Through the end of the data below, output every line exactly, beginning with the line that contains "import zlib".

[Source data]
::::::::::
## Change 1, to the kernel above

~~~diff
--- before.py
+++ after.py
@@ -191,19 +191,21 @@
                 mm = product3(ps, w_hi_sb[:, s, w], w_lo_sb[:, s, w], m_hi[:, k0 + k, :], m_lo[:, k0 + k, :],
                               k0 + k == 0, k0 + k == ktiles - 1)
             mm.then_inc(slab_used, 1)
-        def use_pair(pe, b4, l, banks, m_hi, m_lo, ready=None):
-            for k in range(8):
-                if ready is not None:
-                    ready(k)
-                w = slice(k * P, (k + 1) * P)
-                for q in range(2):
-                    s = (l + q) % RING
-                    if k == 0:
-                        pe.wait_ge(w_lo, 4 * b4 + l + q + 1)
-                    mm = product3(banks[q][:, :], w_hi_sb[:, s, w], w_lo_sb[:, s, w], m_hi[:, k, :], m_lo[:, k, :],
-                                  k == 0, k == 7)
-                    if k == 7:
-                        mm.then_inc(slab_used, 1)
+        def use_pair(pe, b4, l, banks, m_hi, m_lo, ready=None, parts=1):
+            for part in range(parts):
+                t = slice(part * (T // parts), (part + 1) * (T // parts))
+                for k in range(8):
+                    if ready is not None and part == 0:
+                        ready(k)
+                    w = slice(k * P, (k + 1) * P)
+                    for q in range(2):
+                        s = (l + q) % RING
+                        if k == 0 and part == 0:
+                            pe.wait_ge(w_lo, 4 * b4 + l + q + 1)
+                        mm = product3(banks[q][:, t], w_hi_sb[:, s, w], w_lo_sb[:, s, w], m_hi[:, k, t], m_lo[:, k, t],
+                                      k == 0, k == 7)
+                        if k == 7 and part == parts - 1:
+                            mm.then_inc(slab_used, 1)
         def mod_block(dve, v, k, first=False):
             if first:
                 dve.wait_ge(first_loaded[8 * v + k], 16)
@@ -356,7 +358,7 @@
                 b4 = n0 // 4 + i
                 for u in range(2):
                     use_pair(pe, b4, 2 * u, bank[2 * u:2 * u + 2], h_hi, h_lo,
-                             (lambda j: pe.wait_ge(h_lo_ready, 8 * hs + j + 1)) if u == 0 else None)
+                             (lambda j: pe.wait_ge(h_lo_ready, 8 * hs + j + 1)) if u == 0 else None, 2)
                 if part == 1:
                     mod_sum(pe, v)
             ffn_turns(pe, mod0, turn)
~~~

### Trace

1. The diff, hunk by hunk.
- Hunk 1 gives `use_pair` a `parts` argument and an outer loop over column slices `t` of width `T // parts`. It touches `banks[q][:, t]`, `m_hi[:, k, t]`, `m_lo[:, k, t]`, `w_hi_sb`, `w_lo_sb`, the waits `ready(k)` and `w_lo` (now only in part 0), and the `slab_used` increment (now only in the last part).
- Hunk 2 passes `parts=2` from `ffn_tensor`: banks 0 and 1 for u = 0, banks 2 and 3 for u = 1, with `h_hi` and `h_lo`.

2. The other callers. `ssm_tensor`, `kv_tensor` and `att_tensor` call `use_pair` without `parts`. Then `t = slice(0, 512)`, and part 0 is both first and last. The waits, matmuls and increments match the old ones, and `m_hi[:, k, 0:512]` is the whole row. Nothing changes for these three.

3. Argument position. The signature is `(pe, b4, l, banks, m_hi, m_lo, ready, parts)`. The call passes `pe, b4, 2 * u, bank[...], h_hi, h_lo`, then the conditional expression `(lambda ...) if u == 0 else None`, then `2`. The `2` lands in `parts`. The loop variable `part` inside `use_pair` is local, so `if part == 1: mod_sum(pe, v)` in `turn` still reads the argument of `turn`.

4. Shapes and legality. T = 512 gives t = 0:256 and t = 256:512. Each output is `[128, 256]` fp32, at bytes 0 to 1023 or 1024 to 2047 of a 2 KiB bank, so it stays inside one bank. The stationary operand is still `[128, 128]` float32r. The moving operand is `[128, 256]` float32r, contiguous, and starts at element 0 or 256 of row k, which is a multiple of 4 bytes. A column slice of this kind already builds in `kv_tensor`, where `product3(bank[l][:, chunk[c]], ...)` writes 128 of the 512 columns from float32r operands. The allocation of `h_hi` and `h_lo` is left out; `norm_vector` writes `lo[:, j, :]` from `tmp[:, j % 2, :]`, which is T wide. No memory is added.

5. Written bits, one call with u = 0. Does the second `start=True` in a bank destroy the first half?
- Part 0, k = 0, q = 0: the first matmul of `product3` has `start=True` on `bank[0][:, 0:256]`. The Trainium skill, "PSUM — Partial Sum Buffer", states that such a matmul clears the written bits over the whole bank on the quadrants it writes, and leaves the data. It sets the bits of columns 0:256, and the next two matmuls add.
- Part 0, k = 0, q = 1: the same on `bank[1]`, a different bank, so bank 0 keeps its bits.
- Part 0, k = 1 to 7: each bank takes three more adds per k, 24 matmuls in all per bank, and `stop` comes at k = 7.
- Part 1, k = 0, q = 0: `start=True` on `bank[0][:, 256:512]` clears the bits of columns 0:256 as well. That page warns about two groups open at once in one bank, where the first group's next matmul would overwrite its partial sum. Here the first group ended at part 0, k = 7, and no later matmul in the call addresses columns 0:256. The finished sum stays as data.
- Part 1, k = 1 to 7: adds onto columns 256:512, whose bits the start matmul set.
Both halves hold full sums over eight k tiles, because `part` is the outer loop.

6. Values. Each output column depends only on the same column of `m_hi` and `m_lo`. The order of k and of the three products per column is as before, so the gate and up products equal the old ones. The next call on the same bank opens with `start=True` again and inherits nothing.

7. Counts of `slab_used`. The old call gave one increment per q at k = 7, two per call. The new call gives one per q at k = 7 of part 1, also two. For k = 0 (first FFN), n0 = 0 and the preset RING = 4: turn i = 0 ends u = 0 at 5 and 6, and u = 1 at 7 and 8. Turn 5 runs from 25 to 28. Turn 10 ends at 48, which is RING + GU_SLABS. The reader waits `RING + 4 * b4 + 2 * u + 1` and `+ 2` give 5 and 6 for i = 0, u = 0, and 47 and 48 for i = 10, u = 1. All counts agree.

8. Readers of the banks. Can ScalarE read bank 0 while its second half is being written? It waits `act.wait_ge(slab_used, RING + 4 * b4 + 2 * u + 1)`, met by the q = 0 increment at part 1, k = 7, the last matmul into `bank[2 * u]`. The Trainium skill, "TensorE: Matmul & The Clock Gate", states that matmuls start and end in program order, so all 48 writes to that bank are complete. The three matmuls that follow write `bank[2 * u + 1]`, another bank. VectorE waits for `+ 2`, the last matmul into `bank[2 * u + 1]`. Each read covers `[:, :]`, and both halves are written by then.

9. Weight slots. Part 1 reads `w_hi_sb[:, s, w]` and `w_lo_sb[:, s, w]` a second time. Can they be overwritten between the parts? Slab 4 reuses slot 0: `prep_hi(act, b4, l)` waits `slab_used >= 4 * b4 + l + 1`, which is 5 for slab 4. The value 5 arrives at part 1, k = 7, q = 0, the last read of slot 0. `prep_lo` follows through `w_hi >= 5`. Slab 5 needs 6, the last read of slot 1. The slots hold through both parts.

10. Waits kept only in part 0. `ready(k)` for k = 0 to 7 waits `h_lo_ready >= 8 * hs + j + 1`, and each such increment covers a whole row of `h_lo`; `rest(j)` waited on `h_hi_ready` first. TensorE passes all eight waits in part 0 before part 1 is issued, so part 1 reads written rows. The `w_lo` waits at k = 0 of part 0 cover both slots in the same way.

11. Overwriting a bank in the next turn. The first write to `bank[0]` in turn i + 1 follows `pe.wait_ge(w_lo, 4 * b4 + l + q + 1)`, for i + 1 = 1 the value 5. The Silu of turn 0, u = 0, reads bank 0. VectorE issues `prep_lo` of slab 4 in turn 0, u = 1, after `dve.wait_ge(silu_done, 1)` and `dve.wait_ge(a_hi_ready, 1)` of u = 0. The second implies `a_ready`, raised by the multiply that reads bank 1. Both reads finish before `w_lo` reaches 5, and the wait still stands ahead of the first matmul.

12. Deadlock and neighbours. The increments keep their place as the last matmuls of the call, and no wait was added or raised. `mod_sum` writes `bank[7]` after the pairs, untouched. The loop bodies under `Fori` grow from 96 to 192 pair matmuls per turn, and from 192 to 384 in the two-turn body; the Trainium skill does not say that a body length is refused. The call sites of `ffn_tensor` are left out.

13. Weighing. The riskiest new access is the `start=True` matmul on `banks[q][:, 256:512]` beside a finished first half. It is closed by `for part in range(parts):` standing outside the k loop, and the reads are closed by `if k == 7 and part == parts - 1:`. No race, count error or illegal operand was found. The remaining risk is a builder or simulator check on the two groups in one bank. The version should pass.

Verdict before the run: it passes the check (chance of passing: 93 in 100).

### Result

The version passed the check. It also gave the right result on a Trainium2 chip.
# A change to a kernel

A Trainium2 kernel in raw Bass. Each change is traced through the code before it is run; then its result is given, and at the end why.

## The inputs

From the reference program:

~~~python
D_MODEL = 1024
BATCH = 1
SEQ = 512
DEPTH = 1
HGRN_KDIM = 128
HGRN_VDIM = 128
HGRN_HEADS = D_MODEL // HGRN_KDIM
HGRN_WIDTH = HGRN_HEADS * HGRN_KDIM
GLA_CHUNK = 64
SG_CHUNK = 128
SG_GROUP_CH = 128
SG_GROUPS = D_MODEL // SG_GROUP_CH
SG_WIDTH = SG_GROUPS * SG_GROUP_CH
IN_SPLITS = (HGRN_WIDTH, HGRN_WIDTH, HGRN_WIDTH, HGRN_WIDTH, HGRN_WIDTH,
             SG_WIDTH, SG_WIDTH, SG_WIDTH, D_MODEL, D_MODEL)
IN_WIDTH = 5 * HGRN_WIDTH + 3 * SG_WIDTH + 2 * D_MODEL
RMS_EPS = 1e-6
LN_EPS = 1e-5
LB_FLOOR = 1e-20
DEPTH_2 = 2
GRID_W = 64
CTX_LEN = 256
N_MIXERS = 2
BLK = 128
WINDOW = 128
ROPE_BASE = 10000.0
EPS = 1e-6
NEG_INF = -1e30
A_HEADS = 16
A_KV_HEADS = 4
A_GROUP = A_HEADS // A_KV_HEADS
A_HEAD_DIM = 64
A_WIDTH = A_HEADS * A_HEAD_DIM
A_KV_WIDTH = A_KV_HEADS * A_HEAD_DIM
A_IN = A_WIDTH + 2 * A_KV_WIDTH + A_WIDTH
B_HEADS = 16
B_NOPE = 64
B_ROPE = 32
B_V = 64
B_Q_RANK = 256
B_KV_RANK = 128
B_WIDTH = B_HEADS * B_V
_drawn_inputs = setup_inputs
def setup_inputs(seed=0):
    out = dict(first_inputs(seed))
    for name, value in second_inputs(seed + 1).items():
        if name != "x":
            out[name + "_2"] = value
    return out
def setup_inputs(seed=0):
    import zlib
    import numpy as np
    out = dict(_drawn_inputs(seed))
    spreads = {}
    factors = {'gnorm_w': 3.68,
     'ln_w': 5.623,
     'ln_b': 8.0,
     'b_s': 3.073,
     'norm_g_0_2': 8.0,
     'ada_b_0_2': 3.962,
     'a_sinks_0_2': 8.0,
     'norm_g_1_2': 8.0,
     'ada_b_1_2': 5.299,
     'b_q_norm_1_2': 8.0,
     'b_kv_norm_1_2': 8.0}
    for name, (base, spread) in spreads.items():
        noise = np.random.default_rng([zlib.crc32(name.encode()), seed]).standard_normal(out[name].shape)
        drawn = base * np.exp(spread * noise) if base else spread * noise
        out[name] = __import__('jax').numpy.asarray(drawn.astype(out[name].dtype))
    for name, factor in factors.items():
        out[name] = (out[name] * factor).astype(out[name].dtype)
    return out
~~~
::::::::::
● **EXERCISE OUTPUT**
    import zlib
    import numpy as np
    out = dict(_drawn_inputs(seed))
    spreads = {}
    factors = {'gnorm_w': 3.68,
     'ln_w': 5.623,
     'ln_b': 8.0,
     'b_s': 3.073,
     'norm_g_0_2': 8.0,
     'ada_b_0_2': 3.962,
     'a_sinks_0_2': 8.0,
     'norm_g_1_2': 8.0,
     'ada_b_1_2': 5.299,
     'b_q_norm_1_2': 8.0,
     'b_kv_norm_1_2': 8.0}
    for name, (base, spread) in spreads.items():
        noise = np.random.default_rng([zlib.crc32(name.encode()), seed]).standard_normal(out[name].shape)
        drawn = base * np.exp(spread * noise) if base else spread * noise
        out[name] = __import__('jax').numpy.asarray(drawn.astype(out[name].dtype))
    for name, factor in factors.items():
        out[name] = (out[name] * factor).astype(out[name].dtype)
    return out
~~~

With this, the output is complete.